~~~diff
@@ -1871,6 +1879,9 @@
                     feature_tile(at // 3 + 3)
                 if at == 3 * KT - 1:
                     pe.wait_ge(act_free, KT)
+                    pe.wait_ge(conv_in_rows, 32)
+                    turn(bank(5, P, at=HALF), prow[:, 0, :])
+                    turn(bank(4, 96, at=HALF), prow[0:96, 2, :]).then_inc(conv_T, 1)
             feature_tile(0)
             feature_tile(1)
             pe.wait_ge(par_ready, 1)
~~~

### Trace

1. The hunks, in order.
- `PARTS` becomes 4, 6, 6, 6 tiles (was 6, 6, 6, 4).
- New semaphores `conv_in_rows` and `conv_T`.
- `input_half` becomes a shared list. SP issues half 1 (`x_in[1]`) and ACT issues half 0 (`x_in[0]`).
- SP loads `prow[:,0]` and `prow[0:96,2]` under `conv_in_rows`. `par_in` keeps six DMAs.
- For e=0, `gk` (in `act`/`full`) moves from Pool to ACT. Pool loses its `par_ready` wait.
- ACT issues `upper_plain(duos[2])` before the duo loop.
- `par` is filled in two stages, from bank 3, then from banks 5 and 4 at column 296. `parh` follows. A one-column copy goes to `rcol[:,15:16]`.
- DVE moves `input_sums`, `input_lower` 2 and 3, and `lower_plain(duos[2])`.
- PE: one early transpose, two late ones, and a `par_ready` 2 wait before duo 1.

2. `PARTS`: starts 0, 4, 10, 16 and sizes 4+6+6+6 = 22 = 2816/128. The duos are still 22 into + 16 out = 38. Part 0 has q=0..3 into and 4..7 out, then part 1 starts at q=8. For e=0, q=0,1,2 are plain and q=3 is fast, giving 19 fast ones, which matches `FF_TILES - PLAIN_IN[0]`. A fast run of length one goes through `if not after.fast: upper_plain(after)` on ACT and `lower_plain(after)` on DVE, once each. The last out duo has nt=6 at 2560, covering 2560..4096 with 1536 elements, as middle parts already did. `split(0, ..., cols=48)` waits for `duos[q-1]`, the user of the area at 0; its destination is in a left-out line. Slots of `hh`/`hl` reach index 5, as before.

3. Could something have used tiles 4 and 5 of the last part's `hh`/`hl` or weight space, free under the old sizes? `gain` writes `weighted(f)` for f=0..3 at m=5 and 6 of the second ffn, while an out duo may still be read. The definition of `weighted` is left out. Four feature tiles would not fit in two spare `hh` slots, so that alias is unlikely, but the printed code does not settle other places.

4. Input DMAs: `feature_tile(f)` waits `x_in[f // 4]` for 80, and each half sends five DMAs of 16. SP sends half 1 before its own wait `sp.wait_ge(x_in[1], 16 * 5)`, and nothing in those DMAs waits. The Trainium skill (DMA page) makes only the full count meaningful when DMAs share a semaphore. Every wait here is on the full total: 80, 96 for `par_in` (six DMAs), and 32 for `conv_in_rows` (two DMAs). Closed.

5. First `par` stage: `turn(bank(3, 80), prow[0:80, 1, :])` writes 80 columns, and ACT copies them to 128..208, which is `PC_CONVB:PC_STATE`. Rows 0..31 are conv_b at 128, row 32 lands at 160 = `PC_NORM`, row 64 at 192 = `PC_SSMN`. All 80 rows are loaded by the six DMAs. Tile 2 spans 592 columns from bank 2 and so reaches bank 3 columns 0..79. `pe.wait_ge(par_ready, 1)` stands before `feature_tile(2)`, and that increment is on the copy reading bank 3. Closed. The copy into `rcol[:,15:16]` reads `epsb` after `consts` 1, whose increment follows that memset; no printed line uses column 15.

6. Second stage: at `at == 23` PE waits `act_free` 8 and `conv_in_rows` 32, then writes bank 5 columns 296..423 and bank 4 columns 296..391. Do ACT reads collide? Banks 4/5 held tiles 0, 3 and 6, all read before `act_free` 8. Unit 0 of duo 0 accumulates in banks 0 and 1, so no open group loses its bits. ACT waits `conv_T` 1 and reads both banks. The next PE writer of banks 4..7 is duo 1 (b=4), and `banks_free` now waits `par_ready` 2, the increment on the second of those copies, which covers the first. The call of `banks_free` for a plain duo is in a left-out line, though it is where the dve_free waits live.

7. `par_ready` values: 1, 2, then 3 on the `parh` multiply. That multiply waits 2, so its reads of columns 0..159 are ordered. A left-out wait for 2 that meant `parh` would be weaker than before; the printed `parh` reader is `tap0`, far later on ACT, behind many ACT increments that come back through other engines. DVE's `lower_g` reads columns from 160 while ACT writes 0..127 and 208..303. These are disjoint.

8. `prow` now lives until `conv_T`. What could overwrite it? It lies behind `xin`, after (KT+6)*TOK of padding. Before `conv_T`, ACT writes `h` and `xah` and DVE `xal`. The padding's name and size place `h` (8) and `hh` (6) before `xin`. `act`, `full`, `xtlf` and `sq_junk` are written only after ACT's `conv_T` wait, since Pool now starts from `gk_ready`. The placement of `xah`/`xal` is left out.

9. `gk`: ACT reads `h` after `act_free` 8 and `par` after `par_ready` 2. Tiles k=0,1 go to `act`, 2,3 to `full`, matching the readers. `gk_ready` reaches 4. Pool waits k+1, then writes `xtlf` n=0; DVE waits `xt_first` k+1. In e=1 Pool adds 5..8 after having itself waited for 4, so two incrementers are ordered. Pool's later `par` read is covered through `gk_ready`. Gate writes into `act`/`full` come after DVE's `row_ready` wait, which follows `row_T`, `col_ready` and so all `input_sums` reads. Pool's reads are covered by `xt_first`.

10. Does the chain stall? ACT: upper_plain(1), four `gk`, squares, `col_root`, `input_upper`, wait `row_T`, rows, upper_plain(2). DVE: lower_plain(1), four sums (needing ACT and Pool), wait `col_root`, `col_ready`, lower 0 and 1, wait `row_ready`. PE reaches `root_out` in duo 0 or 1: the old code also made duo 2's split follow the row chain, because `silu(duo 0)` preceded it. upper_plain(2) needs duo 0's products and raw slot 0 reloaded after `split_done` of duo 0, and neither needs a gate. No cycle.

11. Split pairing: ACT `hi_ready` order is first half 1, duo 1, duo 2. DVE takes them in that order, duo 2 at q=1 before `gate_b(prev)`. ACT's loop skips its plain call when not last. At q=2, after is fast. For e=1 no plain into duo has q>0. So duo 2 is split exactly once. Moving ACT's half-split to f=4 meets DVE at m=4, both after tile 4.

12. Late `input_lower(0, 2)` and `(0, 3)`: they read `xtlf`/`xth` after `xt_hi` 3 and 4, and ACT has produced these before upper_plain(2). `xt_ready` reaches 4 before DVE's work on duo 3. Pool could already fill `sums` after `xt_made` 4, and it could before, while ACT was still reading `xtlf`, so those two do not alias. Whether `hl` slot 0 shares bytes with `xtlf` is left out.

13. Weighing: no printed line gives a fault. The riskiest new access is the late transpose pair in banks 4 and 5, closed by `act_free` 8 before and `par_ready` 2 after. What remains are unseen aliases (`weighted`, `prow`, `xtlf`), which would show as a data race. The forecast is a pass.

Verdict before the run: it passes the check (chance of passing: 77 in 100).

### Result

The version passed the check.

■ Work required: Take the entries above and return only the lines from the one with "(two DMAs). Closed." to the one with "6. Second stage: at", both included, unchanged.

■ Output of the task:
4. Input DMAs: `feature_tile(f)` waits `x_in[f // 4]` for 80, and each half sends five DMAs of 16. SP sends half 1 before its own wait `sp.wait_ge(x_in[1], 16 * 5)`, and nothing in those DMAs waits. The Trainium skill (DMA page) makes only the full count meaningful when DMAs share a semaphore. Every wait here is on the full total: 80, 96 for `par_in` (six DMAs), and 32 for `conv_in_rows` (two DMAs). Closed.

5. First `par` stage: `turn(bank(3, 80), prow[0:80, 1, :])` writes 80 columns, and ACT copies them to 128..208, which is `PC_CONVB:PC_STATE`. Rows 0..31 are conv_b at 128, row 32 lands at 160 = `PC_NORM`, row 64 at 192 = `PC_SSMN`. All 80 rows are loaded by the six DMAs. Tile 2 spans 592 columns from bank 2 and so reaches bank 3 columns 0..79. `pe.wait_ge(par_ready, 1)` stands before `feature_tile(2)`, and that increment is on the copy reading bank 3. Closed. The copy into `rcol[:,15:16]` reads `epsb` after `consts` 1, whose increment follows that memset; no printed line uses column 15.

6. Second stage: at `at == 23` PE waits `act_free` 8 and `conv_in_rows` 32, then writes bank 5 columns 296..423 and bank 4 columns 296..391. Do ACT reads collide? Banks 4/5 held tiles 0, 3 and 6, all read before `act_free` 8. Unit 0 of duo 0 accumulates in banks 0 and 1, so no open group loses its bits. ACT waits `conv_T` 1 and reads both banks. The next PE writer of banks 4..7 is duo 1 (b=4), and `banks_free` now waits `par_ready` 2, the increment on the second of those copies, which covers the first. The call of `banks_free` for a plain duo is in a left-out line, though it is where the dve_free waits live.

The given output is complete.